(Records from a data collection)
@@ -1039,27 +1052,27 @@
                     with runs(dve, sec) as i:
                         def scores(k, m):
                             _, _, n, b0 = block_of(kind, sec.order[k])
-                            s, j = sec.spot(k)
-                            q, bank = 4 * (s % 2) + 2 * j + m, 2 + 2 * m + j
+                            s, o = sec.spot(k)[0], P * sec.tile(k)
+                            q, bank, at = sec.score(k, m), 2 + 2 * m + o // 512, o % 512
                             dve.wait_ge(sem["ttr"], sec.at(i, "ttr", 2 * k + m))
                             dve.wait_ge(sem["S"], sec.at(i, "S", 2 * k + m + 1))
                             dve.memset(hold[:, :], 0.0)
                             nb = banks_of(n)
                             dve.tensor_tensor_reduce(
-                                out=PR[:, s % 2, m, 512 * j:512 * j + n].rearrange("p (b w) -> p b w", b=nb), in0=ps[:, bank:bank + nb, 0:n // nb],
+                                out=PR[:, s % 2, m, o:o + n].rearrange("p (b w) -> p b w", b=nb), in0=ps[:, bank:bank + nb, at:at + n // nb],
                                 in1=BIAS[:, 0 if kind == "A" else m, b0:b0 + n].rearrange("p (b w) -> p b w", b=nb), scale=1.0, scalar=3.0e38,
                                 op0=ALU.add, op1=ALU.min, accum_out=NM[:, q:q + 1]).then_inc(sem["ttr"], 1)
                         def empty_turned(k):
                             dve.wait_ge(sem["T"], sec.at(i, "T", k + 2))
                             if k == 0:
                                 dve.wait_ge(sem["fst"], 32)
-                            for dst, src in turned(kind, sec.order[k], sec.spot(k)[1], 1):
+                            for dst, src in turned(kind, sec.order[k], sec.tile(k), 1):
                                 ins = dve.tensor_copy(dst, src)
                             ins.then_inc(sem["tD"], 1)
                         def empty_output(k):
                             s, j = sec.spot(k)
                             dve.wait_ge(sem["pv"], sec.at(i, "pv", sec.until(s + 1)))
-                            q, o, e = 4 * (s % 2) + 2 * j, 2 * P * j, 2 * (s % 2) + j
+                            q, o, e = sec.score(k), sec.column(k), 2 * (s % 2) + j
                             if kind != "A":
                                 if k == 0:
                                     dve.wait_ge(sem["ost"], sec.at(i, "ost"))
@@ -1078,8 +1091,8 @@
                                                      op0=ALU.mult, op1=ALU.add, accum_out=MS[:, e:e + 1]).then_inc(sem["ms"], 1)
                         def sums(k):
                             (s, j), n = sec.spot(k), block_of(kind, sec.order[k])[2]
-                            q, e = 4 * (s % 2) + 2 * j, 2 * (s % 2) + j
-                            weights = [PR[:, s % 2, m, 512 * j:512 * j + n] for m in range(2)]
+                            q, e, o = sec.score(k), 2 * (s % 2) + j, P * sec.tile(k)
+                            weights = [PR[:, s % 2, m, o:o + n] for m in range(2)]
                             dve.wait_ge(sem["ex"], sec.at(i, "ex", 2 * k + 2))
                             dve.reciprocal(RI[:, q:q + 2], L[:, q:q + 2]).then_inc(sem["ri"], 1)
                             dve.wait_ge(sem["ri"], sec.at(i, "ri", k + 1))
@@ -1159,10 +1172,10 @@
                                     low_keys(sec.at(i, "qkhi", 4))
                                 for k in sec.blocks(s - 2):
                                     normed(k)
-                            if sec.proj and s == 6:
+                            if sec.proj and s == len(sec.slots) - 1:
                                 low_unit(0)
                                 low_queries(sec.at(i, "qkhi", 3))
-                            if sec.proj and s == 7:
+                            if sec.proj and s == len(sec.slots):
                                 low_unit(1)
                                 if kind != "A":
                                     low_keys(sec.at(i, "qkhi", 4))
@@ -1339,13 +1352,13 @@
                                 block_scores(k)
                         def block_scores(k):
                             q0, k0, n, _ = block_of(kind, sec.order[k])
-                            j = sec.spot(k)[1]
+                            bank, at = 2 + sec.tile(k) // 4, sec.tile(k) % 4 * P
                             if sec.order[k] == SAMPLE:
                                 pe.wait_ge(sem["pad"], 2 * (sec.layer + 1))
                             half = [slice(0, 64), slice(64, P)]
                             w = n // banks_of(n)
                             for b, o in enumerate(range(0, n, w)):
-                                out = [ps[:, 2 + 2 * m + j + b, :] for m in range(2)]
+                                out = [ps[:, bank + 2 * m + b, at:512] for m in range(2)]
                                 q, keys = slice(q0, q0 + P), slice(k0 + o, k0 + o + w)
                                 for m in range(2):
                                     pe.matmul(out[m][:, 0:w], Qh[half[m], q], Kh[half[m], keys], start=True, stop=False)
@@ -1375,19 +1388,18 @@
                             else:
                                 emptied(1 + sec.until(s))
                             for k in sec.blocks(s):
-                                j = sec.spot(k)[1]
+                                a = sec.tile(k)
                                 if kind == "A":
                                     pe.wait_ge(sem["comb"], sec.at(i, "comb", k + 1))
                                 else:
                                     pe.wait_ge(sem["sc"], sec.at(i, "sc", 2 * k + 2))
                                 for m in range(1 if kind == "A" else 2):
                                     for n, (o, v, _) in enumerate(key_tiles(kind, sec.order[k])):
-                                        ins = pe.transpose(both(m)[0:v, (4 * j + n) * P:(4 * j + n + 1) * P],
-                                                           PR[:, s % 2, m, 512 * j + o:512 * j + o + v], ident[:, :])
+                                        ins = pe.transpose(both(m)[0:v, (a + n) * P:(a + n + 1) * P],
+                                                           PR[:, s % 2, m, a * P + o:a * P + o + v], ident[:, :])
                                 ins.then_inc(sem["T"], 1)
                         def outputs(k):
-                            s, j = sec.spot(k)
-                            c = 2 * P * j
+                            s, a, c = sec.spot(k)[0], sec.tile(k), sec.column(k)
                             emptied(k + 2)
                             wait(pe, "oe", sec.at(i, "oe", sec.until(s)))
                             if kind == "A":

• _WHAT TO WORK ON_:
Look above for the line holding "in1=BIAS[:, 0 if", then set down exactly that line and every line after it up to and including the line holding "sec.until(s + 1)))", with nothing else.

• _OUTPUT OF THE EXERCISE_:
                                 in1=BIAS[:, 0 if kind == "A" else m, b0:b0 + n].rearrange("p (b w) -> p b w", b=nb), scale=1.0, scalar=3.0e38,
                                 op0=ALU.add, op1=ALU.min, accum_out=NM[:, q:q + 1]).then_inc(sem["ttr"], 1)
                         def empty_turned(k):
                             dve.wait_ge(sem["T"], sec.at(i, "T", k + 2))
                             if k == 0:
                                 dve.wait_ge(sem["fst"], 32)
-                            for dst, src in turned(kind, sec.order[k], sec.spot(k)[1], 1):
+                            for dst, src in turned(kind, sec.order[k], sec.tile(k), 1):
                                 ins = dve.tensor_copy(dst, src)
                             ins.then_inc(sem["tD"], 1)
                         def empty_output(k):
                             s, j = sec.spot(k)
                             dve.wait_ge(sem["pv"], sec.at(i, "pv", sec.until(s + 1)))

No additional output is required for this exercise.